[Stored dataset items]
____________

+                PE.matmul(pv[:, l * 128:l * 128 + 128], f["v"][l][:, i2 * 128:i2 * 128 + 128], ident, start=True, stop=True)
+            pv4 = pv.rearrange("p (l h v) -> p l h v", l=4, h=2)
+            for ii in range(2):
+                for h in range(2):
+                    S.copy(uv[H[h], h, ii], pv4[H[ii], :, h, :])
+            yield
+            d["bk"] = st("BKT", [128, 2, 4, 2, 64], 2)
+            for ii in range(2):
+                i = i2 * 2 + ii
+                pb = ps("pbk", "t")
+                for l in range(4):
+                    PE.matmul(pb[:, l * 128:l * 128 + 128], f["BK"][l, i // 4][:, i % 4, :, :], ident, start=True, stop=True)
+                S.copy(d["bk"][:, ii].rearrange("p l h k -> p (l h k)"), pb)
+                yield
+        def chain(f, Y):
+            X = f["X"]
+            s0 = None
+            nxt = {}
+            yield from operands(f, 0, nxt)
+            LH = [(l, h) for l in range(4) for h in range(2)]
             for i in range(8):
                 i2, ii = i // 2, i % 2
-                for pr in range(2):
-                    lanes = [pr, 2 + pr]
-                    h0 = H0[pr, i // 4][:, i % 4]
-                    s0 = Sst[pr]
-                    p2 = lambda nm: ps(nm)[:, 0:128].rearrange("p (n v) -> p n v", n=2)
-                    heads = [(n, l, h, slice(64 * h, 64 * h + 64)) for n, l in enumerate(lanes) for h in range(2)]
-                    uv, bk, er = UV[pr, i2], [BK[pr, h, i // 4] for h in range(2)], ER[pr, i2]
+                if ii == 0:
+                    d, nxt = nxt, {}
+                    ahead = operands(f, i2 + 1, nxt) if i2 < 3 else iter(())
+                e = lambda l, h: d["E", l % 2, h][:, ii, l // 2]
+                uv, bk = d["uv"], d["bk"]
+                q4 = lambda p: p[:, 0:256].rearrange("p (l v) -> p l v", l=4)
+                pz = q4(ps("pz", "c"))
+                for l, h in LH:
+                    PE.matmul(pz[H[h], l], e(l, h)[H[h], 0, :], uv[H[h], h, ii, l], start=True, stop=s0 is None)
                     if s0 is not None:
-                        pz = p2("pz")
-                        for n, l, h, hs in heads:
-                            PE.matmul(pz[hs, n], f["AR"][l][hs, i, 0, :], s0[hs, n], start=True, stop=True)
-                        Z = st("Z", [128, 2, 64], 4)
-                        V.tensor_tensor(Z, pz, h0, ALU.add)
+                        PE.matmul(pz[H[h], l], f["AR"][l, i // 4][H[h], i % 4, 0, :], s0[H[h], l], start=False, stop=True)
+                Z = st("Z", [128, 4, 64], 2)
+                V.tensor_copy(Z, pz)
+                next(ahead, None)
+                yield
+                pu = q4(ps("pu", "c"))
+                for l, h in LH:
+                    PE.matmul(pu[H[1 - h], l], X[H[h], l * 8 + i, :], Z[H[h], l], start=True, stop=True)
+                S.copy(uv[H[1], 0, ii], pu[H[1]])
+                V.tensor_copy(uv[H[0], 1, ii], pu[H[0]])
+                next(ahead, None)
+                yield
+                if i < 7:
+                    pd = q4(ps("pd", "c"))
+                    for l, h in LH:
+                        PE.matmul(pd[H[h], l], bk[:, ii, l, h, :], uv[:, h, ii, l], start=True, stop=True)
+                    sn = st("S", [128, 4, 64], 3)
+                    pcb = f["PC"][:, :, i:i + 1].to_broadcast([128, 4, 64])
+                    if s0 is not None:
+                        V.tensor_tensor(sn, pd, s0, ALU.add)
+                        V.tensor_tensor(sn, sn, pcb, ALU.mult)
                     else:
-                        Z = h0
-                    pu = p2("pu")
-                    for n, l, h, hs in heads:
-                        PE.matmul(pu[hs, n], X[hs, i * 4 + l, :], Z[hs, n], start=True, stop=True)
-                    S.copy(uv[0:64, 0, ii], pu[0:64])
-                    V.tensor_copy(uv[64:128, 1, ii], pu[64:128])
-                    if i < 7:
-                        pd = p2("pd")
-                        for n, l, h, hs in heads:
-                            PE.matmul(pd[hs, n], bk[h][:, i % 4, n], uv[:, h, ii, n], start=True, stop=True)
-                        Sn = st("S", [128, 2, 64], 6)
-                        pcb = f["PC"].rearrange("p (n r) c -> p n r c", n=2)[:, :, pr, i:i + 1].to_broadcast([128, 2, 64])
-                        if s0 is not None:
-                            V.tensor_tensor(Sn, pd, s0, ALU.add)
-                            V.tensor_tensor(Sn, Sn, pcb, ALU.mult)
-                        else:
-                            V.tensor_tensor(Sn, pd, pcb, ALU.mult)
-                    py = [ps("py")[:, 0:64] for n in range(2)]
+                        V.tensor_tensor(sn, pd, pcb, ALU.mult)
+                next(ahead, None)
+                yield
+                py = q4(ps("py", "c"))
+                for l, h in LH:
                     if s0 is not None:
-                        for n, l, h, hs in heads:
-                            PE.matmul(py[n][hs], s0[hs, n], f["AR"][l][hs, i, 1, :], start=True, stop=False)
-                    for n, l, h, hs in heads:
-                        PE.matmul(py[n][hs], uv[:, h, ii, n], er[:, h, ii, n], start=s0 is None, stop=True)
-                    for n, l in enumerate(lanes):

____________

§ **Try it**
All records above must be returned exactly as they appear.

§ **Finished task**
+                PE.matmul(pv[:, l * 128:l * 128 + 128], f["v"][l][:, i2 * 128:i2 * 128 + 128], ident, start=True, stop=True)
+            pv4 = pv.rearrange("p (l h v) -> p l h v", l=4, h=2)
+            for ii in range(2):
+                for h in range(2):
+                    S.copy(uv[H[h], h, ii], pv4[H[ii], :, h, :])
+            yield
+            d["bk"] = st("BKT", [128, 2, 4, 2, 64], 2)
+            for ii in range(2):
+                i = i2 * 2 + ii
+                pb = ps("pbk", "t")
+                for l in range(4):
+                    PE.matmul(pb[:, l * 128:l * 128 + 128], f["BK"][l, i // 4][:, i % 4, :, :], ident, start=True, stop=True)
+                S.copy(d["bk"][:, ii].rearrange("p l h k -> p (l h k)"), pb)
+                yield
+        def chain(f, Y):
+            X = f["X"]
+            s0 = None
+            nxt = {}
+            yield from operands(f, 0, nxt)
+            LH = [(l, h) for l in range(4) for h in range(2)]
             for i in range(8):
                 i2, ii = i // 2, i % 2
-                for pr in range(2):
-                    lanes = [pr, 2 + pr]
-                    h0 = H0[pr, i // 4][:, i % 4]
-                    s0 = Sst[pr]
-                    p2 = lambda nm: ps(nm)[:, 0:128].rearrange("p (n v) -> p n v", n=2)
-                    heads = [(n, l, h, slice(64 * h, 64 * h + 64)) for n, l in enumerate(lanes) for h in range(2)]
-                    uv, bk, er = UV[pr, i2], [BK[pr, h, i // 4] for h in range(2)], ER[pr, i2]
+                if ii == 0:
+                    d, nxt = nxt, {}
+                    ahead = operands(f, i2 + 1, nxt) if i2 < 3 else iter(())
+                e = lambda l, h: d["E", l % 2, h][:, ii, l // 2]
+                uv, bk = d["uv"], d["bk"]
+                q4 = lambda p: p[:, 0:256].rearrange("p (l v) -> p l v", l=4)
+                pz = q4(ps("pz", "c"))
+                for l, h in LH:
+                    PE.matmul(pz[H[h], l], e(l, h)[H[h], 0, :], uv[H[h], h, ii, l], start=True, stop=s0 is None)
                     if s0 is not None:
-                        pz = p2("pz")
-                        for n, l, h, hs in heads:
-                            PE.matmul(pz[hs, n], f["AR"][l][hs, i, 0, :], s0[hs, n], start=True, stop=True)
-                        Z = st("Z", [128, 2, 64], 4)
-                        V.tensor_tensor(Z, pz, h0, ALU.add)
+                        PE.matmul(pz[H[h], l], f["AR"][l, i // 4][H[h], i % 4, 0, :], s0[H[h], l], start=False, stop=True)
+                Z = st("Z", [128, 4, 64], 2)
+                V.tensor_copy(Z, pz)
+                next(ahead, None)
+                yield
+                pu = q4(ps("pu", "c"))
+                for l, h in LH:
+                    PE.matmul(pu[H[1 - h], l], X[H[h], l * 8 + i, :], Z[H[h], l], start=True, stop=True)
+                S.copy(uv[H[1], 0, ii], pu[H[1]])
+                V.tensor_copy(uv[H[0], 1, ii], pu[H[0]])
+                next(ahead, None)
+                yield
+                if i < 7:
+                    pd = q4(ps("pd", "c"))
+                    for l, h in LH:
+                        PE.matmul(pd[H[h], l], bk[:, ii, l, h, :], uv[:, h, ii, l], start=True, stop=True)
+                    sn = st("S", [128, 4, 64], 3)
+                    pcb = f["PC"][:, :, i:i + 1].to_broadcast([128, 4, 64])
+                    if s0 is not None:
+                        V.tensor_tensor(sn, pd, s0, ALU.add)
+                        V.tensor_tensor(sn, sn, pcb, ALU.mult)
                     else:
-                        Z = h0
-                    pu = p2("pu")
-                    for n, l, h, hs in heads:
-                        PE.matmul(pu[hs, n], X[hs, i * 4 + l, :], Z[hs, n], start=True, stop=True)
-                    S.copy(uv[0:64, 0, ii], pu[0:64])
-                    V.tensor_copy(uv[64:128, 1, ii], pu[64:128])
-                    if i < 7:
-                        pd = p2("pd")
-                        for n, l, h, hs in heads:
-                            PE.matmul(pd[hs, n], bk[h][:, i % 4, n], uv[:, h, ii, n], start=True, stop=True)
-                        Sn = st("S", [128, 2, 64], 6)
-                        pcb = f["PC"].rearrange("p (n r) c -> p n r c", n=2)[:, :, pr, i:i + 1].to_broadcast([128, 2, 64])
-                        if s0 is not None:
-                            V.tensor_tensor(Sn, pd, s0, ALU.add)
-                            V.tensor_tensor(Sn, Sn, pcb, ALU.mult)
-                        else:
-                            V.tensor_tensor(Sn, pd, pcb, ALU.mult)
-                    py = [ps("py")[:, 0:64] for n in range(2)]
+                        V.tensor_tensor(sn, pd, pcb, ALU.mult)
+                next(ahead, None)
+                yield
+                py = q4(ps("py", "c"))
+                for l, h in LH:
                     if s0 is not None:
-                        for n, l, h, hs in heads:
-                            PE.matmul(py[n][hs], s0[hs, n], f["AR"][l][hs, i, 1, :], start=True, stop=False)
-                    for n, l, h, hs in heads:
-                        PE.matmul(py[n][hs], uv[:, h, ii, n], er[:, h, ii, n], start=s0 is None, stop=True)
-                    for n, l in enumerate(lanes):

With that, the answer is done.